Try it:
The lines of the records that include "last" should all be copied.

Records for this exercise:
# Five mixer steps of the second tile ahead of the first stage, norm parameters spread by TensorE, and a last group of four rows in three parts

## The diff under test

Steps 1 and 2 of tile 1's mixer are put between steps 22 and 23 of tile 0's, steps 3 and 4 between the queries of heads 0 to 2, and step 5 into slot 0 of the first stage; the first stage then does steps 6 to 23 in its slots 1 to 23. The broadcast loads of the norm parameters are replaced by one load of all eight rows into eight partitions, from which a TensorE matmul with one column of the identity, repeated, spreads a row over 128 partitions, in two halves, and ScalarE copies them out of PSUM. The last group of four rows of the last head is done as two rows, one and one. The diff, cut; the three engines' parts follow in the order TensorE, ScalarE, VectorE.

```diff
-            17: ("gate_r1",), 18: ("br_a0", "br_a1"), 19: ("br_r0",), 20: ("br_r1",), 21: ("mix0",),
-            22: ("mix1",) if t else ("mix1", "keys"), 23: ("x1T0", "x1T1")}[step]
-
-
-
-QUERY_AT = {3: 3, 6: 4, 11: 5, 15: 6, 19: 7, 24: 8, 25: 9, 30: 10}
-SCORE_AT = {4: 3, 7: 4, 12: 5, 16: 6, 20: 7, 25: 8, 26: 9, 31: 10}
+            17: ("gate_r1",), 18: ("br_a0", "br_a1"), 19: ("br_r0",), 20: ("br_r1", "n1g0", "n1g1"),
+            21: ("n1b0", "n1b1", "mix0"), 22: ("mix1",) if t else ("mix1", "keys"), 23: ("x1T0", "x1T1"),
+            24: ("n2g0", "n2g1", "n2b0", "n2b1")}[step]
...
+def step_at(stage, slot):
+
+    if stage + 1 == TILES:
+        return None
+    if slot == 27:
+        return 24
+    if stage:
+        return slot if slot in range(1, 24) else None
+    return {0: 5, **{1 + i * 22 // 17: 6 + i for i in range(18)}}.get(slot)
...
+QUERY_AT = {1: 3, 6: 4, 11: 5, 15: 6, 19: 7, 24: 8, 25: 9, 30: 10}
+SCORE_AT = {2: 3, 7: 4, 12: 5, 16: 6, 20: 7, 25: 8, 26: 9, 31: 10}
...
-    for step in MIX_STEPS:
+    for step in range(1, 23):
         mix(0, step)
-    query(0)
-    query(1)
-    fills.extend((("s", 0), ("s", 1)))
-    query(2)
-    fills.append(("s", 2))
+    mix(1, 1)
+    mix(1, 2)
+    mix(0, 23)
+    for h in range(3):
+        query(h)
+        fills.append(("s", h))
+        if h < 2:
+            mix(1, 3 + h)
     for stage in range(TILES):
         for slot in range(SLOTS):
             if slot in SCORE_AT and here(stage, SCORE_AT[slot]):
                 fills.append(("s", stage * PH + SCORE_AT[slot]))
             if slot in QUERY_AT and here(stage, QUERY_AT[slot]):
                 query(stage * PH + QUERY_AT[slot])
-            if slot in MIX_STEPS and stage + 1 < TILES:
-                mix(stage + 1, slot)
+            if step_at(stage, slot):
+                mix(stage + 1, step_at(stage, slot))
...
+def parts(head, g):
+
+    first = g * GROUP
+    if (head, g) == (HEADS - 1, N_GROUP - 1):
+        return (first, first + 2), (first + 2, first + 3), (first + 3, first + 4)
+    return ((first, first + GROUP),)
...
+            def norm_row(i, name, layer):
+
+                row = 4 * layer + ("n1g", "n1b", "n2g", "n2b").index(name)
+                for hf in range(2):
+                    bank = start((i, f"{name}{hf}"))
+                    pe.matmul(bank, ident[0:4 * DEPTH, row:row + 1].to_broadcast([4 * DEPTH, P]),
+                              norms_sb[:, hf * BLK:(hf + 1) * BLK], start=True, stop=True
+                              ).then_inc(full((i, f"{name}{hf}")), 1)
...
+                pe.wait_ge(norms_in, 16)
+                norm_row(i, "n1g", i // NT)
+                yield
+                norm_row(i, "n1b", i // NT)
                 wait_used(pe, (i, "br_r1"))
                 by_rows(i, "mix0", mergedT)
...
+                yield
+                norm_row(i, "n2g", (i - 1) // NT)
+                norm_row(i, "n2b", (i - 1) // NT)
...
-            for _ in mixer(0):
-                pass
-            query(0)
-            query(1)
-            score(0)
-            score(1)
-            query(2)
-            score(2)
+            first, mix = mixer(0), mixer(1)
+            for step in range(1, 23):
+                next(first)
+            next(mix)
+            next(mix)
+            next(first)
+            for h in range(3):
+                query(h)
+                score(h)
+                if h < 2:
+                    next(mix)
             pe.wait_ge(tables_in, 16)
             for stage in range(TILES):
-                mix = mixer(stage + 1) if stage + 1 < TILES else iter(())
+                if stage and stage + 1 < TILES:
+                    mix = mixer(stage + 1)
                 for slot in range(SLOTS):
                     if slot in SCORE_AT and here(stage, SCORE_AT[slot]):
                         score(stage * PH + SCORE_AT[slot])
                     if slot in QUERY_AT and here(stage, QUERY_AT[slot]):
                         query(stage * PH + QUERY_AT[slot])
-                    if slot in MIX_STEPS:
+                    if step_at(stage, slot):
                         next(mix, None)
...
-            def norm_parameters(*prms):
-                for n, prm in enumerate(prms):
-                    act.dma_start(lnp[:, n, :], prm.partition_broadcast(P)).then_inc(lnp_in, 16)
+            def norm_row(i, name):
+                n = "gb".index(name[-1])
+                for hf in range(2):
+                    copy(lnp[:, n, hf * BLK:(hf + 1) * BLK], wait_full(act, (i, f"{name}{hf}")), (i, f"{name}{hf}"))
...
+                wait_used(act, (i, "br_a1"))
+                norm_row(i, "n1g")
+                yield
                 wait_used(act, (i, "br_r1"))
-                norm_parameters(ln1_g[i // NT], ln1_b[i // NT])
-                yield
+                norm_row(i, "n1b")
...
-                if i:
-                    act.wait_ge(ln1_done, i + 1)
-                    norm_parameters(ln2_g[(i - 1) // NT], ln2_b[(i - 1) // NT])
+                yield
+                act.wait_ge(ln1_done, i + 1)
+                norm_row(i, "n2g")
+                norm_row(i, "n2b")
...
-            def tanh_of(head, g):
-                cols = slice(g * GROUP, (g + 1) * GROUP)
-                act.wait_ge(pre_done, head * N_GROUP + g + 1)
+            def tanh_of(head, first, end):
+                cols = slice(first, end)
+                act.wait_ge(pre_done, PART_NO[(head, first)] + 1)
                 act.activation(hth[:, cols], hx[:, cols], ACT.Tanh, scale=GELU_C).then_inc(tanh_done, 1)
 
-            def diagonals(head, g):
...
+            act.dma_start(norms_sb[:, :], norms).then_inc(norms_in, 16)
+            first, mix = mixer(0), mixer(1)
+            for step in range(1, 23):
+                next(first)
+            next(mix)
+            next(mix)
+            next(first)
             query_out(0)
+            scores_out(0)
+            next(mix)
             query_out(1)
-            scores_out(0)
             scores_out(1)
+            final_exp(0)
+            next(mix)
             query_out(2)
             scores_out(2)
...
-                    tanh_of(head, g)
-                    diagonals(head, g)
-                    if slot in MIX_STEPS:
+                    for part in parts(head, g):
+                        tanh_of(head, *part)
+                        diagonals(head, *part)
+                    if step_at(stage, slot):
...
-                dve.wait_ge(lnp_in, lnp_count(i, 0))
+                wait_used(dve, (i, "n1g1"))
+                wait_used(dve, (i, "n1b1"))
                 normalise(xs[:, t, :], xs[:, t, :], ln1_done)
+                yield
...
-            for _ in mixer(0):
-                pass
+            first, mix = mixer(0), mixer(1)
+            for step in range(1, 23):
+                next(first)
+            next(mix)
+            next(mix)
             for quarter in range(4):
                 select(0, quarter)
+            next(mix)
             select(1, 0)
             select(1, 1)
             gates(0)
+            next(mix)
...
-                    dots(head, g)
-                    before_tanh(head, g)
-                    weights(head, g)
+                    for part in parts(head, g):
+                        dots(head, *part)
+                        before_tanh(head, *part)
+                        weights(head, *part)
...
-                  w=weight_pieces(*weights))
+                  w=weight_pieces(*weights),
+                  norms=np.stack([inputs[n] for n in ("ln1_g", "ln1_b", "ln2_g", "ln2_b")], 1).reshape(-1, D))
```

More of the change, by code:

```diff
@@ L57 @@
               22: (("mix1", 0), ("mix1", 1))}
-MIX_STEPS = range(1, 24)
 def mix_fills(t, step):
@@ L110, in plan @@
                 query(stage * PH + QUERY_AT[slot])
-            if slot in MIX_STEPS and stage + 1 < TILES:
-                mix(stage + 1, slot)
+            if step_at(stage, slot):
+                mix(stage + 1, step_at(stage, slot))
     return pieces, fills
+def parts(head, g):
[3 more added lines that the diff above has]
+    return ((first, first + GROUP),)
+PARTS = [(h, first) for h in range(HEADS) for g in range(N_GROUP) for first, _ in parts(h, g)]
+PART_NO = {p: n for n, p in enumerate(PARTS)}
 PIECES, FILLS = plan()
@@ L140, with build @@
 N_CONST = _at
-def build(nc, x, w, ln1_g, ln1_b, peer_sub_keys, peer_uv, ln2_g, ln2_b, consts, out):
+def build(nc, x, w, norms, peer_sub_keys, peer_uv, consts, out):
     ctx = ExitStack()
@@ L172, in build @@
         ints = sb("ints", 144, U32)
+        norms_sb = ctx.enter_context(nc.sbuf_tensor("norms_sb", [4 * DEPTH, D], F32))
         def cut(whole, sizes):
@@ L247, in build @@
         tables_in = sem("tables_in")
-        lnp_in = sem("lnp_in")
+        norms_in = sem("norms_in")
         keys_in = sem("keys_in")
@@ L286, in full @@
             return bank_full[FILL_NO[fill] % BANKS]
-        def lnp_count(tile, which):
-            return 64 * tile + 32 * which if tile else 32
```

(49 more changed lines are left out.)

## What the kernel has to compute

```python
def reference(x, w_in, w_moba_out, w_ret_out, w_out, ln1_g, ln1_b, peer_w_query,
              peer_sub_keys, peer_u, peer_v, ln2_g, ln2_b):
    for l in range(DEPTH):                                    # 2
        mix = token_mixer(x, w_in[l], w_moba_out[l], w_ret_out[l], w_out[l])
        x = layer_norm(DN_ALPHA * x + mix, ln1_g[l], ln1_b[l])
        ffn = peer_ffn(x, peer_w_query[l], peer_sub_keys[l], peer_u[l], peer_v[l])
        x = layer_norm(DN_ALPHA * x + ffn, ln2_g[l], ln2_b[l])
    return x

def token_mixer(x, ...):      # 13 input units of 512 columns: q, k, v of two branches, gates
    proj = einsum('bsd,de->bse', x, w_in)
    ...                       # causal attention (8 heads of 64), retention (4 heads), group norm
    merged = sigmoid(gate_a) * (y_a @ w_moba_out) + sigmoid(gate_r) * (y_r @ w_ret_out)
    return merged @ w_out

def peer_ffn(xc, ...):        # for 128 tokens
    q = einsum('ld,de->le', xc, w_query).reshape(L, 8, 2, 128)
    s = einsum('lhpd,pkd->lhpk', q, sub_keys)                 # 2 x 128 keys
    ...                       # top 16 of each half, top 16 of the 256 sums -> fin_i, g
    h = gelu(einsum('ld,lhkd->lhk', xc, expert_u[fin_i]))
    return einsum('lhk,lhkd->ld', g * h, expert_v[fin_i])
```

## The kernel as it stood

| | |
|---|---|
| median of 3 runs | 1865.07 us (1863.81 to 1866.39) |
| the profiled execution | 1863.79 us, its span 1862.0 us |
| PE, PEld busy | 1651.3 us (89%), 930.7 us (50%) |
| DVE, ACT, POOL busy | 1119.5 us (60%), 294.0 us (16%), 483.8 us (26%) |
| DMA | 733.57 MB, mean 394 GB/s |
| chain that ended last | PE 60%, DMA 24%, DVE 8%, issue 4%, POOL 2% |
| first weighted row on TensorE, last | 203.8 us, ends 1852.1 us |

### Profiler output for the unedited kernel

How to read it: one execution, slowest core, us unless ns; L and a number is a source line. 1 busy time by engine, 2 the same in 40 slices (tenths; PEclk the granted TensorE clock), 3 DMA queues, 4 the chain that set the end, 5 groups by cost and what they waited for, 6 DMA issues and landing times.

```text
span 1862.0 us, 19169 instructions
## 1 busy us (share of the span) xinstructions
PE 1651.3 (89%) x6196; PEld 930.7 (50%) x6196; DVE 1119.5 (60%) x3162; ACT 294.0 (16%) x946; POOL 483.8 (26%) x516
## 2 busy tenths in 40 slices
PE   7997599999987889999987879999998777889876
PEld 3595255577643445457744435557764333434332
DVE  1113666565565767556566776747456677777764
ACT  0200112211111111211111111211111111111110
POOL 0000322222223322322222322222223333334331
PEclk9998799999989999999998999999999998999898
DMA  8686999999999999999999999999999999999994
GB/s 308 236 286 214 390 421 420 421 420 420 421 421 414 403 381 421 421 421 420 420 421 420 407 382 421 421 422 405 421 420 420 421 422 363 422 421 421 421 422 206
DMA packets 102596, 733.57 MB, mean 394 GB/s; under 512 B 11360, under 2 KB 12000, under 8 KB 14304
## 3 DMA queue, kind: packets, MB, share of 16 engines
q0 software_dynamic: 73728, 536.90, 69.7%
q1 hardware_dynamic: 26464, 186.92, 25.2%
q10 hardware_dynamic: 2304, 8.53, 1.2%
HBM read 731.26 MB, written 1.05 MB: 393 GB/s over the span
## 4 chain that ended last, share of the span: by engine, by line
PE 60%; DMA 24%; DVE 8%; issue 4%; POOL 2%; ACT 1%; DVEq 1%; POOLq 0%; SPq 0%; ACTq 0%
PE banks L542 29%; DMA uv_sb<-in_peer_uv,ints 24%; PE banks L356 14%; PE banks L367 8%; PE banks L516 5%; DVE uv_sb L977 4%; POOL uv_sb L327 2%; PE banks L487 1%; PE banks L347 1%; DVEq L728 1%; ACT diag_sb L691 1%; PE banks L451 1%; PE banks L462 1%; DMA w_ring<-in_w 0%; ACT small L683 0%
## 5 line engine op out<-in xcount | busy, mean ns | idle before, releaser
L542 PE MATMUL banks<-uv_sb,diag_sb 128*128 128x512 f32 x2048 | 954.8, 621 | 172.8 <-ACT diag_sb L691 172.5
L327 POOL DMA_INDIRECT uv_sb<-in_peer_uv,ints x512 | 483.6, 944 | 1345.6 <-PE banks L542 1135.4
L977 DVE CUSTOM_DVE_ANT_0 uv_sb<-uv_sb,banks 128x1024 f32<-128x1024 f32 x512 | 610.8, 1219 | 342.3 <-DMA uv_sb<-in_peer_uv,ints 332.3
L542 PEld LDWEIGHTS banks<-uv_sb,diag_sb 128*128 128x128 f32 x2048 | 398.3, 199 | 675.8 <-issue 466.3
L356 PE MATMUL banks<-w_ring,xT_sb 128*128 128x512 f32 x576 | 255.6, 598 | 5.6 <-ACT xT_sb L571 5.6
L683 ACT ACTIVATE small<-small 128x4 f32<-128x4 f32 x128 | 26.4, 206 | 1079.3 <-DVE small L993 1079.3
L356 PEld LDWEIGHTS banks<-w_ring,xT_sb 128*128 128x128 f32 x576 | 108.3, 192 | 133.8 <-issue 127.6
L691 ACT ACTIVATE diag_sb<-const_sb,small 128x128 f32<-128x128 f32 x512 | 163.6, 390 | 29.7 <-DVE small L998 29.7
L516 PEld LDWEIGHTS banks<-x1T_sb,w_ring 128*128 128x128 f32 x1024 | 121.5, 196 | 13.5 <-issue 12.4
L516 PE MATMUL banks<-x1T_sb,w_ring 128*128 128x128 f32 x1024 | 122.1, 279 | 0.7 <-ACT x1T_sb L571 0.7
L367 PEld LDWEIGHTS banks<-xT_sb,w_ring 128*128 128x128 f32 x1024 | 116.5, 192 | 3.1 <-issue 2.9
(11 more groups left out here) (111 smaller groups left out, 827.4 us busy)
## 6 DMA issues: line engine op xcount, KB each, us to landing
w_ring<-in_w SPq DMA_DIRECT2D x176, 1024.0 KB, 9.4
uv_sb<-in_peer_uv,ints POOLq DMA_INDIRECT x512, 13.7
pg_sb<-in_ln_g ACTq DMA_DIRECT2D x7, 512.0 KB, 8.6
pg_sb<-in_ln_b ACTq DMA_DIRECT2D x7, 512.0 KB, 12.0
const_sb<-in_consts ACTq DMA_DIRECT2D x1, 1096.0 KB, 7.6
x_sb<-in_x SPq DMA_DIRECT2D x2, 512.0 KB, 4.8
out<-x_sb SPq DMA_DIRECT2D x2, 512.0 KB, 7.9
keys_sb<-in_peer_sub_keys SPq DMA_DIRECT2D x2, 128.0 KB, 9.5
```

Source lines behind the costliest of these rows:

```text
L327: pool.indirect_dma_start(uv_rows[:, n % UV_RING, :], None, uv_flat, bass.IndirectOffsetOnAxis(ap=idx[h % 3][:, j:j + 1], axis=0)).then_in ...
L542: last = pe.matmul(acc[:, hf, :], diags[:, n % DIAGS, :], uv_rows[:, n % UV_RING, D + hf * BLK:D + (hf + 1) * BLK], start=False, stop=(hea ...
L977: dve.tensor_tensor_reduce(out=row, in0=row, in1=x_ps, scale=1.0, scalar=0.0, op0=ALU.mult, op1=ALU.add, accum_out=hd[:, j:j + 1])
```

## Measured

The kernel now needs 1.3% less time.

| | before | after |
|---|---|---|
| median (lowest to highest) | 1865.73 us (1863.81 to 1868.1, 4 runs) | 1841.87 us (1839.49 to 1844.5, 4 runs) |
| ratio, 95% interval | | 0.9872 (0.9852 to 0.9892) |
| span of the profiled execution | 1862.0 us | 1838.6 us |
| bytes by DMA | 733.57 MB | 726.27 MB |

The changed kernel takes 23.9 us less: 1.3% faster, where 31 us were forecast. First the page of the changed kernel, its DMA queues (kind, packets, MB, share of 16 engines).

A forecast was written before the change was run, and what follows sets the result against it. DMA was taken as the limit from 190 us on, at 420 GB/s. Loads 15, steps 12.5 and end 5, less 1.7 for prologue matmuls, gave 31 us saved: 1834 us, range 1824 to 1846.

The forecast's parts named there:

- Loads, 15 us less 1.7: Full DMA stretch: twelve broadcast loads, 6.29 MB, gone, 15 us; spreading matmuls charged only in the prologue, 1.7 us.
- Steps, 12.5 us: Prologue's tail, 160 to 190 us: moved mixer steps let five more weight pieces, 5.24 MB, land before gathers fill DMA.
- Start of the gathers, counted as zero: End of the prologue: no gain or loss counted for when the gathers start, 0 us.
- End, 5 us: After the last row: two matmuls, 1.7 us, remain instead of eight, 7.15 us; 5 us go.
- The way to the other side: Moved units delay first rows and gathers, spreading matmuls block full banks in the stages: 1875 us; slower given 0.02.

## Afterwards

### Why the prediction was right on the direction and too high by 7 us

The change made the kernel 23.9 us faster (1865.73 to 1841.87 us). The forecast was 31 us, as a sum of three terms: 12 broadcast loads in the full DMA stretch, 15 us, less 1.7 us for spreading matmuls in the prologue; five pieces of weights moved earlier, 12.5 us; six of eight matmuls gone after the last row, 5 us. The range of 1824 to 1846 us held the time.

Your response:
# Five mixer steps of the second tile ahead of the first stage, norm parameters spread by TensorE, and a last group of four rows in three parts
Steps 1 and 2 of tile 1's mixer are put between steps 22 and 23 of tile 0's, steps 3 and 4 between the queries of heads 0 to 2, and step 5 into slot 0 of the first stage; the first stage then does steps 6 to 23 in its slots 1 to 23. The broadcast loads of the norm parameters are replaced by one load of all eight rows into eight partitions, from which a TensorE matmul with one column of the identity, repeated, spreads a row over 128 partitions, in two halves, and ScalarE copies them out of PSUM. The last group of four rows of the last head is done as two rows, one and one. The diff, cut; the three engines' parts follow in the order TensorE, ScalarE, VectorE.
| chain that ended last | PE 60%, DMA 24%, DVE 8%, issue 4%, POOL 2% |
| first weighted row on TensorE, last | 203.8 us, ends 1852.1 us |
## 4 chain that ended last, share of the span: by engine, by line
L542: last = pe.matmul(acc[:, hf, :], diags[:, n % DIAGS, :], uv_rows[:, n % UV_RING, D + hf * BLK:D + (hf + 1) * BLK], start=False, stop=(hea ...
- End, 5 us: After the last row: two matmuls, 1.7 us, remain instead of eight, 7.15 us; 5 us go.
The change made the kernel 23.9 us faster (1865.73 to 1841.87 us). The forecast was 31 us, as a sum of three terms: 12 broadcast loads in the full DMA stretch, 15 us, less 1.7 us for spreading matmuls in the prologue; five pieces of weights moved earlier, 12.5 us; six of eight matmuls gone after the last row, 5 us. The range of 1824 to 1846 us held the time.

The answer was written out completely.